▸ **GOAL OF THE EXERCISE**
An exact transcript of all the records is the expected answer.

▸ **DATA TO PROCESS**
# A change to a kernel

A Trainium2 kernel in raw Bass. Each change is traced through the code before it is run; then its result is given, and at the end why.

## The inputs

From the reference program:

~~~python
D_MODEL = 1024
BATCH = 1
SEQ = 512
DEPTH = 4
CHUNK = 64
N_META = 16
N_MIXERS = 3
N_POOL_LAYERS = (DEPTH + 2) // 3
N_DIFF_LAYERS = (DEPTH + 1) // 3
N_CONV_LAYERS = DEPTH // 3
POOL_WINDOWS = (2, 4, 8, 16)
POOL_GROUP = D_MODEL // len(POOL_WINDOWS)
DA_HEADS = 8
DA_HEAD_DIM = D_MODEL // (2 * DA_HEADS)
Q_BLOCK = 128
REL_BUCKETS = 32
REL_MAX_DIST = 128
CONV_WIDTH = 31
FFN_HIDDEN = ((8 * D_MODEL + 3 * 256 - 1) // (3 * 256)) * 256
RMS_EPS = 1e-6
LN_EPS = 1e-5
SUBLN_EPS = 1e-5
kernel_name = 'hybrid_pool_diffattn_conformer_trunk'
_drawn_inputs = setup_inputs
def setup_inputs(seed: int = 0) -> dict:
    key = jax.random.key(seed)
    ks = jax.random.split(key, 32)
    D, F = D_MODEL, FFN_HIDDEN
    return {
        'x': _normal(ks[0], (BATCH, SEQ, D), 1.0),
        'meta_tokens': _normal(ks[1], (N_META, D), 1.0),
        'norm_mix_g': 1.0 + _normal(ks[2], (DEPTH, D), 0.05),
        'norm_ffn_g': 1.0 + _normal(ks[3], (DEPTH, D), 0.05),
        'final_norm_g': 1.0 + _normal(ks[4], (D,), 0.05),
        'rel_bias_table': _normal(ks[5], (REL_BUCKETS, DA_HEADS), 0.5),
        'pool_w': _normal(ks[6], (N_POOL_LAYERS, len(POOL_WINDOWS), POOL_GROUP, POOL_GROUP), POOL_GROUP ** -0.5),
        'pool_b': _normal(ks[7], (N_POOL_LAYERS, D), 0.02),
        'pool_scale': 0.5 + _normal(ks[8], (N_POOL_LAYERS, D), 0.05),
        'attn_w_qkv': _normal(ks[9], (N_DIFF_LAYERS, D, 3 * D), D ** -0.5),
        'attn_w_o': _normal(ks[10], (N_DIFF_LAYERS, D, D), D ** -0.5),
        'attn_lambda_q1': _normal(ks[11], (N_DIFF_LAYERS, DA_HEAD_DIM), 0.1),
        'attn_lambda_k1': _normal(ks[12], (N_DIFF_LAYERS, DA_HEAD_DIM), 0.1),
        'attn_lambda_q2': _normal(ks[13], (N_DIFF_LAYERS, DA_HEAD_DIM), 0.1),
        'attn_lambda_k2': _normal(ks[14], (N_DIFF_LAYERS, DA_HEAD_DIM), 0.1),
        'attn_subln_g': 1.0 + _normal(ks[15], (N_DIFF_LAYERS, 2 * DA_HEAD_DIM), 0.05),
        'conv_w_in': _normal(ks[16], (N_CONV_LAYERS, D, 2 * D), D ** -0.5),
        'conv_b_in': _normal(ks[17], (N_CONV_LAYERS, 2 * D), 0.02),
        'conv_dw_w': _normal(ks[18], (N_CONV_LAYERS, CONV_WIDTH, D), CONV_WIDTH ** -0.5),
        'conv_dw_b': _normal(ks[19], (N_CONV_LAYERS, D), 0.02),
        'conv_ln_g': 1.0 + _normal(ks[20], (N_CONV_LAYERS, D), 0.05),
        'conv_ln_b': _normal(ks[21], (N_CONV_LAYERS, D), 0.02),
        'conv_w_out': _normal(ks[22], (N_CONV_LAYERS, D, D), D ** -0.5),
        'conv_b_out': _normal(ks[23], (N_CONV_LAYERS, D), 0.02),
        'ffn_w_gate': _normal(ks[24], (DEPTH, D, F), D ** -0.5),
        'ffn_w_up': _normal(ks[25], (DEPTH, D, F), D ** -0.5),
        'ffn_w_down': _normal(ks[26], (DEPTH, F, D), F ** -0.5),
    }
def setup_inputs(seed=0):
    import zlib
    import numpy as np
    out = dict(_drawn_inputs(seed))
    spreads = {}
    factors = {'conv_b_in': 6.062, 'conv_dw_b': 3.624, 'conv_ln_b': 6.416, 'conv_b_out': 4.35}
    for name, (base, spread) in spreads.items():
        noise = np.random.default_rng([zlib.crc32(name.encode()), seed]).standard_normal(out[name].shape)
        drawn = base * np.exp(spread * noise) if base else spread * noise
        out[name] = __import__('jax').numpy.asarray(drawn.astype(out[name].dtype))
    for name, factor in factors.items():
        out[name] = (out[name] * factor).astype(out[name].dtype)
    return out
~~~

▸ **RESULT BELOW**
# A change to a kernel

A Trainium2 kernel in raw Bass. Each change is traced through the code before it is run; then its result is given, and at the end why.

## The inputs

From the reference program:

~~~python
D_MODEL = 1024
BATCH = 1
SEQ = 512
DEPTH = 4
CHUNK = 64
N_META = 16
N_MIXERS = 3
N_POOL_LAYERS = (DEPTH + 2) // 3
N_DIFF_LAYERS = (DEPTH + 1) // 3
N_CONV_LAYERS = DEPTH // 3
POOL_WINDOWS = (2, 4, 8, 16)
POOL_GROUP = D_MODEL // len(POOL_WINDOWS)
DA_HEADS = 8
DA_HEAD_DIM = D_MODEL // (2 * DA_HEADS)
Q_BLOCK = 128
REL_BUCKETS = 32
REL_MAX_DIST = 128
CONV_WIDTH = 31
FFN_HIDDEN = ((8 * D_MODEL + 3 * 256 - 1) // (3 * 256)) * 256
RMS_EPS = 1e-6
LN_EPS = 1e-5
SUBLN_EPS = 1e-5
kernel_name = 'hybrid_pool_diffattn_conformer_trunk'
_drawn_inputs = setup_inputs
def setup_inputs(seed: int = 0) -> dict:
    key = jax.random.key(seed)
    ks = jax.random.split(key, 32)
    D, F = D_MODEL, FFN_HIDDEN
    return {
        'x': _normal(ks[0], (BATCH, SEQ, D), 1.0),
        'meta_tokens': _normal(ks[1], (N_META, D), 1.0),
        'norm_mix_g': 1.0 + _normal(ks[2], (DEPTH, D), 0.05),
        'norm_ffn_g': 1.0 + _normal(ks[3], (DEPTH, D), 0.05),
        'final_norm_g': 1.0 + _normal(ks[4], (D,), 0.05),
        'rel_bias_table': _normal(ks[5], (REL_BUCKETS, DA_HEADS), 0.5),
        'pool_w': _normal(ks[6], (N_POOL_LAYERS, len(POOL_WINDOWS), POOL_GROUP, POOL_GROUP), POOL_GROUP ** -0.5),
        'pool_b': _normal(ks[7], (N_POOL_LAYERS, D), 0.02),
        'pool_scale': 0.5 + _normal(ks[8], (N_POOL_LAYERS, D), 0.05),
        'attn_w_qkv': _normal(ks[9], (N_DIFF_LAYERS, D, 3 * D), D ** -0.5),
        'attn_w_o': _normal(ks[10], (N_DIFF_LAYERS, D, D), D ** -0.5),
        'attn_lambda_q1': _normal(ks[11], (N_DIFF_LAYERS, DA_HEAD_DIM), 0.1),
        'attn_lambda_k1': _normal(ks[12], (N_DIFF_LAYERS, DA_HEAD_DIM), 0.1),
        'attn_lambda_q2': _normal(ks[13], (N_DIFF_LAYERS, DA_HEAD_DIM), 0.1),
        'attn_lambda_k2': _normal(ks[14], (N_DIFF_LAYERS, DA_HEAD_DIM), 0.1),
        'attn_subln_g': 1.0 + _normal(ks[15], (N_DIFF_LAYERS, 2 * DA_HEAD_DIM), 0.05),
        'conv_w_in': _normal(ks[16], (N_CONV_LAYERS, D, 2 * D), D ** -0.5),
        'conv_b_in': _normal(ks[17], (N_CONV_LAYERS, 2 * D), 0.02),
        'conv_dw_w': _normal(ks[18], (N_CONV_LAYERS, CONV_WIDTH, D), CONV_WIDTH ** -0.5),
        'conv_dw_b': _normal(ks[19], (N_CONV_LAYERS, D), 0.02),
        'conv_ln_g': 1.0 + _normal(ks[20], (N_CONV_LAYERS, D), 0.05),
        'conv_ln_b': _normal(ks[21], (N_CONV_LAYERS, D), 0.02),
        'conv_w_out': _normal(ks[22], (N_CONV_LAYERS, D, D), D ** -0.5),
        'conv_b_out': _normal(ks[23], (N_CONV_LAYERS, D), 0.02),
        'ffn_w_gate': _normal(ks[24], (DEPTH, D, F), D ** -0.5),
        'ffn_w_up': _normal(ks[25], (DEPTH, D, F), D ** -0.5),
        'ffn_w_down': _normal(ks[26], (DEPTH, F, D), F ** -0.5),
    }
def setup_inputs(seed=0):
    import zlib
    import numpy as np
    out = dict(_drawn_inputs(seed))
    spreads = {}
    factors = {'conv_b_in': 6.062, 'conv_dw_b': 3.624, 'conv_ln_b': 6.416, 'conv_b_out': 4.35}
    for name, (base, spread) in spreads.items():
        noise = np.random.default_rng([zlib.crc32(name.encode()), seed]).standard_normal(out[name].shape)
        drawn = base * np.exp(spread * noise) if base else spread * noise
        out[name] = __import__('jax').numpy.asarray(drawn.astype(out[name].dtype))
    for name, factor in factors.items():
        out[name] = (out[name] * factor).astype(out[name].dtype)
    return out
~~~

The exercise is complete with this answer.